* TASK DIRECTIONS
Which of the lines in the data below contain the string "views"? Copy each of them.

[INFORMATION SHOWN Boundary: Start]

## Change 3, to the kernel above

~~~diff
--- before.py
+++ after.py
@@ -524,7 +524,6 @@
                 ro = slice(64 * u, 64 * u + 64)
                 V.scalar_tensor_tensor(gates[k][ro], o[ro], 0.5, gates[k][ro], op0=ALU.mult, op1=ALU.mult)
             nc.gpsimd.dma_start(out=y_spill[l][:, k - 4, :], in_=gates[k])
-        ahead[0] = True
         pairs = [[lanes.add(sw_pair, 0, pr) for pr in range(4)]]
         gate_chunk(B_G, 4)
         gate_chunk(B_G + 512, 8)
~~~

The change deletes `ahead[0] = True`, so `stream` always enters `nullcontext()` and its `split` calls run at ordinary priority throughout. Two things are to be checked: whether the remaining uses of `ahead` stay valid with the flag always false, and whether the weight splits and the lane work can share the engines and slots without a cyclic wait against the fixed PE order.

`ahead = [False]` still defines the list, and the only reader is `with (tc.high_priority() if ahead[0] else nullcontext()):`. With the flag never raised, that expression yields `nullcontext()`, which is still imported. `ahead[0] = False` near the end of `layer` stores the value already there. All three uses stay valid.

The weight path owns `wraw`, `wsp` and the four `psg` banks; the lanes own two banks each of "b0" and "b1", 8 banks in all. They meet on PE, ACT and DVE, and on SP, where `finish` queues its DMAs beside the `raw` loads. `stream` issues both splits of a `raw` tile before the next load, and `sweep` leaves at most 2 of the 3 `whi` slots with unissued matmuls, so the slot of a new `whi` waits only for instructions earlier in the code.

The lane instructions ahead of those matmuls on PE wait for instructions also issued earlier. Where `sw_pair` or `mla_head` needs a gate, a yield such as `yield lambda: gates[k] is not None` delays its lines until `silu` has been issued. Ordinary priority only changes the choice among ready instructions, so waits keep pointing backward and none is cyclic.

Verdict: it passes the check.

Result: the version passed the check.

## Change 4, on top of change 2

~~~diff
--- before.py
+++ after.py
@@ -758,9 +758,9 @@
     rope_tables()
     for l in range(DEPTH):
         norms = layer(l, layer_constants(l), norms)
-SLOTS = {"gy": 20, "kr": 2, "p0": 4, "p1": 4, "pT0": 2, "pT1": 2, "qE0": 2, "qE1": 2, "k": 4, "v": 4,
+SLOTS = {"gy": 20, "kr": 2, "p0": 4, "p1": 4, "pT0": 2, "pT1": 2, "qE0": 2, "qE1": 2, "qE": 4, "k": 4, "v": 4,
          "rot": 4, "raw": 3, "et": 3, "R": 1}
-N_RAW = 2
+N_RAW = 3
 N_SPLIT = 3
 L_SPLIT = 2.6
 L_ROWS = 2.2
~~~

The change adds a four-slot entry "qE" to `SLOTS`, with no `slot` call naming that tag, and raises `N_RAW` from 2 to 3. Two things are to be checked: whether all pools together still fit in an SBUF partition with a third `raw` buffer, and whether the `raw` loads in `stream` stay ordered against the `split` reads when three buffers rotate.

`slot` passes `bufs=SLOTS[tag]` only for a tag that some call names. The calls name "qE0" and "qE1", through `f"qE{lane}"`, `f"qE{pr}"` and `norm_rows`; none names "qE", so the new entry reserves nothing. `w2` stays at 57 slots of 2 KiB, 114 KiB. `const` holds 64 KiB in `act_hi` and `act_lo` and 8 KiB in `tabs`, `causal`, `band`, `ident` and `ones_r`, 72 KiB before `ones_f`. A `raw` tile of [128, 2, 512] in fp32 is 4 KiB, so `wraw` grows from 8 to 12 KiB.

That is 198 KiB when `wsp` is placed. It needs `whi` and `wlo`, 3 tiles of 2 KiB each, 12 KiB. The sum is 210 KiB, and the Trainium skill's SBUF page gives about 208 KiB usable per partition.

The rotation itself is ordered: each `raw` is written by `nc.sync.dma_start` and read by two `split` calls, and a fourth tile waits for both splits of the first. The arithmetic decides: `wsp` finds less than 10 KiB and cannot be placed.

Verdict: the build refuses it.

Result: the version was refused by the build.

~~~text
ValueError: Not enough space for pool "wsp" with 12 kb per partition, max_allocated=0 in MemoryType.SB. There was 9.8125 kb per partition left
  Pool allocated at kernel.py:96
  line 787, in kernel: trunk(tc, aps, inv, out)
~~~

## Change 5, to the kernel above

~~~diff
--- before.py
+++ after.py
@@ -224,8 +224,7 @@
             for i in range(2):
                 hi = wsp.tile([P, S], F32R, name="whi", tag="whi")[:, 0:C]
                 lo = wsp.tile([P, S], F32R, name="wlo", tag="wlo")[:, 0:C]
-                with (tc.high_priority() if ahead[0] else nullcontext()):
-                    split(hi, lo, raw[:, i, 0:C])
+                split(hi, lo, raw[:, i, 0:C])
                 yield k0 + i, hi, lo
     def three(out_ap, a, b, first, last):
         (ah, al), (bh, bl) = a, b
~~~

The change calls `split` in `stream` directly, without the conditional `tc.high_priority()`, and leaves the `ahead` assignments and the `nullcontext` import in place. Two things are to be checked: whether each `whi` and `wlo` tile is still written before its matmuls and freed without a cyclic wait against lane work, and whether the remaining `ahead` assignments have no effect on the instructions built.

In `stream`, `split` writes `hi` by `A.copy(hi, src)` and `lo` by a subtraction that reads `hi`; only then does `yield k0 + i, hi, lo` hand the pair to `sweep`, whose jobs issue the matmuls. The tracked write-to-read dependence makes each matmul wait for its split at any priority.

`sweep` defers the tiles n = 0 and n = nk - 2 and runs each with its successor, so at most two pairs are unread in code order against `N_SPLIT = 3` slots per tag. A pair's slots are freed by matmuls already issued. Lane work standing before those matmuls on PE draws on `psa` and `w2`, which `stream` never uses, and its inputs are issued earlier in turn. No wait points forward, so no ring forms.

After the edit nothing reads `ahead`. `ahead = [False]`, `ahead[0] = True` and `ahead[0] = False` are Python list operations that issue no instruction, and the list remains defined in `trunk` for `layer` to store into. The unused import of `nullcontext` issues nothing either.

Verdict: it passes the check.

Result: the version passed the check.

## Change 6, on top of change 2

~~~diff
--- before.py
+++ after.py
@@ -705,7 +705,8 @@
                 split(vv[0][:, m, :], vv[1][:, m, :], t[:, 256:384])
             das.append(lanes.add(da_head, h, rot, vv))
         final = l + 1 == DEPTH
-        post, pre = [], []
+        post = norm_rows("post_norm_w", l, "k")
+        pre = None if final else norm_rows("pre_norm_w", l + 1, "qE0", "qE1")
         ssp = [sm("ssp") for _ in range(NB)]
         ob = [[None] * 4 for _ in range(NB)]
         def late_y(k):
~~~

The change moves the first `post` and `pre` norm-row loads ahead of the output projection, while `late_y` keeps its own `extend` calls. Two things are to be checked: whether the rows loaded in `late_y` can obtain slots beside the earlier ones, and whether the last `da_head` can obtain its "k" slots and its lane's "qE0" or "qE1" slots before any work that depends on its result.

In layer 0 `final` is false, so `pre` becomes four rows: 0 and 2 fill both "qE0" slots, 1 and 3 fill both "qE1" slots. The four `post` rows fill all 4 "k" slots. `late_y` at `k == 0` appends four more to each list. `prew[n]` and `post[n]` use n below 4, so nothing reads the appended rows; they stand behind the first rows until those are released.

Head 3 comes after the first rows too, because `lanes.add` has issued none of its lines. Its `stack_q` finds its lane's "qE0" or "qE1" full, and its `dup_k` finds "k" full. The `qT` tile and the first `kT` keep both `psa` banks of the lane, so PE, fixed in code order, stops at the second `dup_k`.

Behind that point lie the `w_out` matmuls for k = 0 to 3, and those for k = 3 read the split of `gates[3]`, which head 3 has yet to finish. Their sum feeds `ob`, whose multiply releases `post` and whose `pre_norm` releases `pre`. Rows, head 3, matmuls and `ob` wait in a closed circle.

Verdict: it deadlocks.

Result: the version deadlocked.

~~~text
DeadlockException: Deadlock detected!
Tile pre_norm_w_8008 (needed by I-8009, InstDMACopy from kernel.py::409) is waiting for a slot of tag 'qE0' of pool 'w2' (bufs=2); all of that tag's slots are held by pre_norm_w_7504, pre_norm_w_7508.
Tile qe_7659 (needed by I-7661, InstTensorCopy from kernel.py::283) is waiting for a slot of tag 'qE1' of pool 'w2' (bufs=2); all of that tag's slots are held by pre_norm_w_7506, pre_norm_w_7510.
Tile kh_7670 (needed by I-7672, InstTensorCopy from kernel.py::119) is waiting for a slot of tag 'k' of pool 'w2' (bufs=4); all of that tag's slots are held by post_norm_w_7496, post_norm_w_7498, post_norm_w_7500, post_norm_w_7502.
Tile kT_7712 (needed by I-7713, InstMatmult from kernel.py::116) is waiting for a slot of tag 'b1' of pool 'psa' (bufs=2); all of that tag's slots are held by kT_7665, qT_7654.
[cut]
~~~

[INFORMATION SHOWN Boundary: End]
[INFORMATION SHOWN Boundary: Start]

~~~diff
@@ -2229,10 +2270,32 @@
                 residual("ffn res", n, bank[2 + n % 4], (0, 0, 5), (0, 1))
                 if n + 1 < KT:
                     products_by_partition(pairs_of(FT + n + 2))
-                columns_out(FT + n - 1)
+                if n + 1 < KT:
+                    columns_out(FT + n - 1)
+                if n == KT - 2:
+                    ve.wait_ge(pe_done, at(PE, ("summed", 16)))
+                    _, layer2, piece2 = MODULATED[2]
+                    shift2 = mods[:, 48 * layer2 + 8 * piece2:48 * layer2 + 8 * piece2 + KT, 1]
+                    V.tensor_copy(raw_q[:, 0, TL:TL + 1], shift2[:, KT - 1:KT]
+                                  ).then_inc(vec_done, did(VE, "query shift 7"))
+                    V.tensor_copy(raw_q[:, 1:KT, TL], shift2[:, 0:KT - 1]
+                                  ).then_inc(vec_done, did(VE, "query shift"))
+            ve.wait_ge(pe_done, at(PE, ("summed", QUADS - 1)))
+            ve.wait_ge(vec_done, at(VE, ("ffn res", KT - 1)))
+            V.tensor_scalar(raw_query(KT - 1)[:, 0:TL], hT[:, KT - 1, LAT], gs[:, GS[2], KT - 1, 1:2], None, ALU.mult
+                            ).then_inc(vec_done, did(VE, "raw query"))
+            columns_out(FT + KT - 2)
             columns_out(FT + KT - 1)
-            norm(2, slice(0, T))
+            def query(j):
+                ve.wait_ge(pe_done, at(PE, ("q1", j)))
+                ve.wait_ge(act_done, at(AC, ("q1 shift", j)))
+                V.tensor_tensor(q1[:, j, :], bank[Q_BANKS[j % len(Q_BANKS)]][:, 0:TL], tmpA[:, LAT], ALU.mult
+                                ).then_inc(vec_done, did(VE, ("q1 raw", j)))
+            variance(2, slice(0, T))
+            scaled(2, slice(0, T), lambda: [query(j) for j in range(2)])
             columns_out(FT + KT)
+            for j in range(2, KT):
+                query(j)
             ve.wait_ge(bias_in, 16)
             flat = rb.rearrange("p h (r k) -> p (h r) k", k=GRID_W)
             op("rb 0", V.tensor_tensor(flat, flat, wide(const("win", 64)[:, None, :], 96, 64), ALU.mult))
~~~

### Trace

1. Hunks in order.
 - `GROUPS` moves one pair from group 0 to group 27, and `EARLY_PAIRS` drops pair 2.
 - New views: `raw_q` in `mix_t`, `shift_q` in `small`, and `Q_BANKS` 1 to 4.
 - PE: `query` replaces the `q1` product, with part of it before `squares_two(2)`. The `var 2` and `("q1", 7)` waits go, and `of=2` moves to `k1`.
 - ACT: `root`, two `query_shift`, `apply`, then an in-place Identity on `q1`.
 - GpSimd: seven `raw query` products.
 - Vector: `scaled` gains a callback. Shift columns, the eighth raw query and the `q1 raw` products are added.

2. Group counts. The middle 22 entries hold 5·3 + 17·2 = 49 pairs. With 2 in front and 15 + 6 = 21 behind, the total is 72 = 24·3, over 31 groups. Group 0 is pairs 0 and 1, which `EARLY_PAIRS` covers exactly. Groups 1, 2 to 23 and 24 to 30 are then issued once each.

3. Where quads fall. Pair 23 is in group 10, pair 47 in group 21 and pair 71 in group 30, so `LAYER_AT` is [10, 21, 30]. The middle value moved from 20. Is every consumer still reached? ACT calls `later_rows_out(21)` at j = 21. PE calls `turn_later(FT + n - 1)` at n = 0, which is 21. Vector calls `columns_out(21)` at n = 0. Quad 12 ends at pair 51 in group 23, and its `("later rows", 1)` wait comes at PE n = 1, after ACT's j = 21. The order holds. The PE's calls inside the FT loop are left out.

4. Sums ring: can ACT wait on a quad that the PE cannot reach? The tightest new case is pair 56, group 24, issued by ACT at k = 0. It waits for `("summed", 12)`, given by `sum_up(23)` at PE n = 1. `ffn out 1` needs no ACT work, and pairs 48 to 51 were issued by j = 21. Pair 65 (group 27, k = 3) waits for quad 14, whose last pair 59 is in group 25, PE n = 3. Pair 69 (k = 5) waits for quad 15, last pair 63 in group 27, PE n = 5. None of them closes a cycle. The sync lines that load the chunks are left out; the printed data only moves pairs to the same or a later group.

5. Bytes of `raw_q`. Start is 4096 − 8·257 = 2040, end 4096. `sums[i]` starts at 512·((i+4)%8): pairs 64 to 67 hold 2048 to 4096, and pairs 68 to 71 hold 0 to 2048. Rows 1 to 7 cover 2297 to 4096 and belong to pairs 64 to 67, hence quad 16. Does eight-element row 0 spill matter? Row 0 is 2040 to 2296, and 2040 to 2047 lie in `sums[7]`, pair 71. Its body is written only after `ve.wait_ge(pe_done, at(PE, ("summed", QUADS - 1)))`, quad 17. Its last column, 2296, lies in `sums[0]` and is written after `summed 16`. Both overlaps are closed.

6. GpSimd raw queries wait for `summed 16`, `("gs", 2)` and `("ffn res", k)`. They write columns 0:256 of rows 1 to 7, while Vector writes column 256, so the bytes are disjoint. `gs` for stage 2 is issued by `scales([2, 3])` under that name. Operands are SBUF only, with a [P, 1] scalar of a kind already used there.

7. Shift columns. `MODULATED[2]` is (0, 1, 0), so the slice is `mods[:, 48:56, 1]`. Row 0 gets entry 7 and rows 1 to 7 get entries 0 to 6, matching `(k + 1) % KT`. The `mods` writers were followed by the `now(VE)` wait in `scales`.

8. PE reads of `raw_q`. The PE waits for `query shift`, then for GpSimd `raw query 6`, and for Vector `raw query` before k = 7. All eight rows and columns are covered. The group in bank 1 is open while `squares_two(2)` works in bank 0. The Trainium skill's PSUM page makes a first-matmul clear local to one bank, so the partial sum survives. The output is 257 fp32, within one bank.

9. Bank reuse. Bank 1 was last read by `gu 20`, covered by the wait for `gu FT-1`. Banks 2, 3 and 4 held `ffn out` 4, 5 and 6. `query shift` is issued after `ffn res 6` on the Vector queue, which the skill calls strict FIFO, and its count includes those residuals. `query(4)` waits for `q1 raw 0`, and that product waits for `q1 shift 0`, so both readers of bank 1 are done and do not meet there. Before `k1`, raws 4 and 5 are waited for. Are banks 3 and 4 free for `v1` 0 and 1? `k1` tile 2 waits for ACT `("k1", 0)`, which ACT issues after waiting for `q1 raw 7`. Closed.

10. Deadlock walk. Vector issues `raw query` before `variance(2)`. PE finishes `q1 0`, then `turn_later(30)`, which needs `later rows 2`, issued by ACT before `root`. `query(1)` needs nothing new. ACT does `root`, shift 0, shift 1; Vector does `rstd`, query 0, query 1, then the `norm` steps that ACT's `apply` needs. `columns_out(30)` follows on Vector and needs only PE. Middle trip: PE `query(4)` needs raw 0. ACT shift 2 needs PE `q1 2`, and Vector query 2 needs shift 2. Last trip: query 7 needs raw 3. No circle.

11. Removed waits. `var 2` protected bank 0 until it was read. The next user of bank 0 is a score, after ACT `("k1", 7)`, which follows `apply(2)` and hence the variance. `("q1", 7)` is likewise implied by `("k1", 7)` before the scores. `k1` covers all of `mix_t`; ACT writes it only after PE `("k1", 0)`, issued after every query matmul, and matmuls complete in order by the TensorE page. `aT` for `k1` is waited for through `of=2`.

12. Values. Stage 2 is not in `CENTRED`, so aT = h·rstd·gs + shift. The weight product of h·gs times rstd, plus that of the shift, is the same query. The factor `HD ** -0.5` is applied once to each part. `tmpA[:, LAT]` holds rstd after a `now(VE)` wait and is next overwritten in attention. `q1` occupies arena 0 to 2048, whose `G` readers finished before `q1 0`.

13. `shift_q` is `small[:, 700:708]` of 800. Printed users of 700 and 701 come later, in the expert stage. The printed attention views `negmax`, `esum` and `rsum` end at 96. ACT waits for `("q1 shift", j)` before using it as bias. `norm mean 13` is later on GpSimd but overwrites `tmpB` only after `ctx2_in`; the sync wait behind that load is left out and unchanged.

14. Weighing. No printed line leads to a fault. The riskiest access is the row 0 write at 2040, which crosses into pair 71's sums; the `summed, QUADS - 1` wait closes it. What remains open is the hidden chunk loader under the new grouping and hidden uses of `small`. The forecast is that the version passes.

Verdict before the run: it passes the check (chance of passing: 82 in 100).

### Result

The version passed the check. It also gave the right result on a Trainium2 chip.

[INFORMATION SHOWN Boundary: End]

* PROBLEM SOLUTION
 - New views: `raw_q` in `mix_t`, `shift_q` in `small`, and `Q_BANKS` 1 to 4.
13. `shift_q` is `small[:, 700:708]` of 800. Printed users of 700 and 701 come later, in the expert stage. The printed attention views `negmax`, `esum` and `rsum` end at 96. ACT waits for `("q1 shift", j)` before using it as bias. `norm mean 13` is later on GpSimd but overwrites `tmpB` only after `ctx2_in`; the sync wait behind that load is left out and unchanged.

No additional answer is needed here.